======== The data
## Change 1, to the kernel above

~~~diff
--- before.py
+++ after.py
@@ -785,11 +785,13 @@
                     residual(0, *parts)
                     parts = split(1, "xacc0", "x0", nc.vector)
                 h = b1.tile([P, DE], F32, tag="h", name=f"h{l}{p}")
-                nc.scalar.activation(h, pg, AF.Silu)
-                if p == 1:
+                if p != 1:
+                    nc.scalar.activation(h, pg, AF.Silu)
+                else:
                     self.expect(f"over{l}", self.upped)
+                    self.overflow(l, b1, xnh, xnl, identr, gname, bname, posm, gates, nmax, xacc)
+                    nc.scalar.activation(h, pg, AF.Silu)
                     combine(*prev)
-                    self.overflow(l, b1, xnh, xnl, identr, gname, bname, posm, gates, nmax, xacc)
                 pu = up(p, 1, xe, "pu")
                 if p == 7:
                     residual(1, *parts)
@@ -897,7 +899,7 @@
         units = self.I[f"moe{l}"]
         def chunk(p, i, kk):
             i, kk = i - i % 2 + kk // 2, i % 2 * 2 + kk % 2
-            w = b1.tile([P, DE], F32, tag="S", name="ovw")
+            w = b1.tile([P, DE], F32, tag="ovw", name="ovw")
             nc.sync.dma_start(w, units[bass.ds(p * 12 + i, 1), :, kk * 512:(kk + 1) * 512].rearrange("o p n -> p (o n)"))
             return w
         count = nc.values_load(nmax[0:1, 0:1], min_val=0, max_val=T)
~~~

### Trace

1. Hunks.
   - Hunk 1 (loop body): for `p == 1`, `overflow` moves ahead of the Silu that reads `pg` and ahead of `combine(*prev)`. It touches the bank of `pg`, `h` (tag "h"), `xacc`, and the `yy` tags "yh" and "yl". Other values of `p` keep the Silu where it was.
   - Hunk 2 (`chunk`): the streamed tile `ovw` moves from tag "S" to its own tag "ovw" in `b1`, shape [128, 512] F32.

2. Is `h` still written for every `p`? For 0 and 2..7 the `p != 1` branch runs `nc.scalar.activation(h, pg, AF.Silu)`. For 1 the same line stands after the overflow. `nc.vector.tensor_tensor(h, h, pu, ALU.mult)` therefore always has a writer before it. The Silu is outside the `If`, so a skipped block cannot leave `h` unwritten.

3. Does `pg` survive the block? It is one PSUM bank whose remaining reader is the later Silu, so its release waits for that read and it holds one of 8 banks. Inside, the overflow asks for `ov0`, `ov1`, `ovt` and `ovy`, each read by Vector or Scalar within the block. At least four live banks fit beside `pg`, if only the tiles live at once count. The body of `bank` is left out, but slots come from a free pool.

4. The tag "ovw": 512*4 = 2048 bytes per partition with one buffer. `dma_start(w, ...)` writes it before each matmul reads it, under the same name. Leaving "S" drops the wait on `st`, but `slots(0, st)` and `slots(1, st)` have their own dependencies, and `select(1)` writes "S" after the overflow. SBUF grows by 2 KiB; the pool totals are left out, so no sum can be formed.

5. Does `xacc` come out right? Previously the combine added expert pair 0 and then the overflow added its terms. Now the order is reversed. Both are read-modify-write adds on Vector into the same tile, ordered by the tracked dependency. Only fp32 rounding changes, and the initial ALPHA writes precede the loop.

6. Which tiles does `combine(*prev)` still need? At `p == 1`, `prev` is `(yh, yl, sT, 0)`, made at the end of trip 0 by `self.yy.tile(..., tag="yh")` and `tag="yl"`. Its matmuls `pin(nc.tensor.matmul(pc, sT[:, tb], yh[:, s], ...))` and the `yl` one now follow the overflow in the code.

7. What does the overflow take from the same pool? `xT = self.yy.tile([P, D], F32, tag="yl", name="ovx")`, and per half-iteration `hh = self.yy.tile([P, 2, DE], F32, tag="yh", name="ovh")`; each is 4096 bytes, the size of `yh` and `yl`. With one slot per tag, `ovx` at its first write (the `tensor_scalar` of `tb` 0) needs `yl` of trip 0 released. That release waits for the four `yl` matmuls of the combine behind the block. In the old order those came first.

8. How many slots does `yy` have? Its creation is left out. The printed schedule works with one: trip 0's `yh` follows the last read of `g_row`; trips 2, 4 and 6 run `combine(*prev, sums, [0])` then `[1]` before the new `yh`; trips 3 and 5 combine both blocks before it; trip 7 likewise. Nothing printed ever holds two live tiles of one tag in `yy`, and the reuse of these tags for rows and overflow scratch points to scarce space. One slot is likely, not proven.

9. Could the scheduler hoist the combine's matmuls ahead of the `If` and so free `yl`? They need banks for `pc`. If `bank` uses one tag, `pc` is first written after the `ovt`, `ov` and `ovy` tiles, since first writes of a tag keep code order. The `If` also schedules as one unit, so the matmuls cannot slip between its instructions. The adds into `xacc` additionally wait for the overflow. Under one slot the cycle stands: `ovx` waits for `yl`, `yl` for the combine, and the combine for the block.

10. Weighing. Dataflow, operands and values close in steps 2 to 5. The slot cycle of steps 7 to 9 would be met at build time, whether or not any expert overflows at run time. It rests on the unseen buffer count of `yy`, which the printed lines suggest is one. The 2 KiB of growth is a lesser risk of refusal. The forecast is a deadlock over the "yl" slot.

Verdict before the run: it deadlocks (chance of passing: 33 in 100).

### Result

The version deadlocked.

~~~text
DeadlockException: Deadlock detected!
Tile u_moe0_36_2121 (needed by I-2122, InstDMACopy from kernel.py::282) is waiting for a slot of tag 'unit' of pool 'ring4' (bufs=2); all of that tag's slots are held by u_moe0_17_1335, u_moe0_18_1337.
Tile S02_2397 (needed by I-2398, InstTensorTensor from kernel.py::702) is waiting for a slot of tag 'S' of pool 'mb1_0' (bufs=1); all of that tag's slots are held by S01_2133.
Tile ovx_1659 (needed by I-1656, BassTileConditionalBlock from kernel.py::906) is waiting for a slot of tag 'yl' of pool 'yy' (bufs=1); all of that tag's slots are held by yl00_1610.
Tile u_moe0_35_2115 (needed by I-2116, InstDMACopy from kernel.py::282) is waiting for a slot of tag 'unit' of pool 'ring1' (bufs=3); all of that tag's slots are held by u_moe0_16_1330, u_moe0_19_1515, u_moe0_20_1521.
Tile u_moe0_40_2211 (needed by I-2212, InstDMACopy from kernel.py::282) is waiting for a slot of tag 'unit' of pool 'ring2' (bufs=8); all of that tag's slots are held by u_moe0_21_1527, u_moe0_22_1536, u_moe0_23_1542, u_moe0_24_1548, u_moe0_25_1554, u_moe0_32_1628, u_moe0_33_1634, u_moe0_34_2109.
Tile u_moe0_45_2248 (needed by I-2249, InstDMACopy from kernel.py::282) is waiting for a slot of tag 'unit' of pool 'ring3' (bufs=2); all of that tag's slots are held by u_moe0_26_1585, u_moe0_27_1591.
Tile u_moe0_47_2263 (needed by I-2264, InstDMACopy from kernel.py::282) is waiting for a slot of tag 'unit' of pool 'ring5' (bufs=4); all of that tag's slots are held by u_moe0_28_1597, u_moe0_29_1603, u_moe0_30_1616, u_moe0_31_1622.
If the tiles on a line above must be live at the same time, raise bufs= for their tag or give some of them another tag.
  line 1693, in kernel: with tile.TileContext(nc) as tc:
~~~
================
Task brief
Check each line of the data above, and please copy the ones in which the string "time" occurs.

Exercise result
10. Weighing. Dataflow, operands and values close in steps 2 to 5. The slot cycle of steps 7 to 9 would be met at build time, whether or not any expert overflows at run time. It rests on the unseen buffer count of `yy`, which the printed lines suggest is one. The 2 KiB of growth is a lesser risk of refusal. The forecast is a deadlock over the "yl" slot.
If the tiles on a line above must be live at the same time, raise bufs= for their tag or give some of them another tag.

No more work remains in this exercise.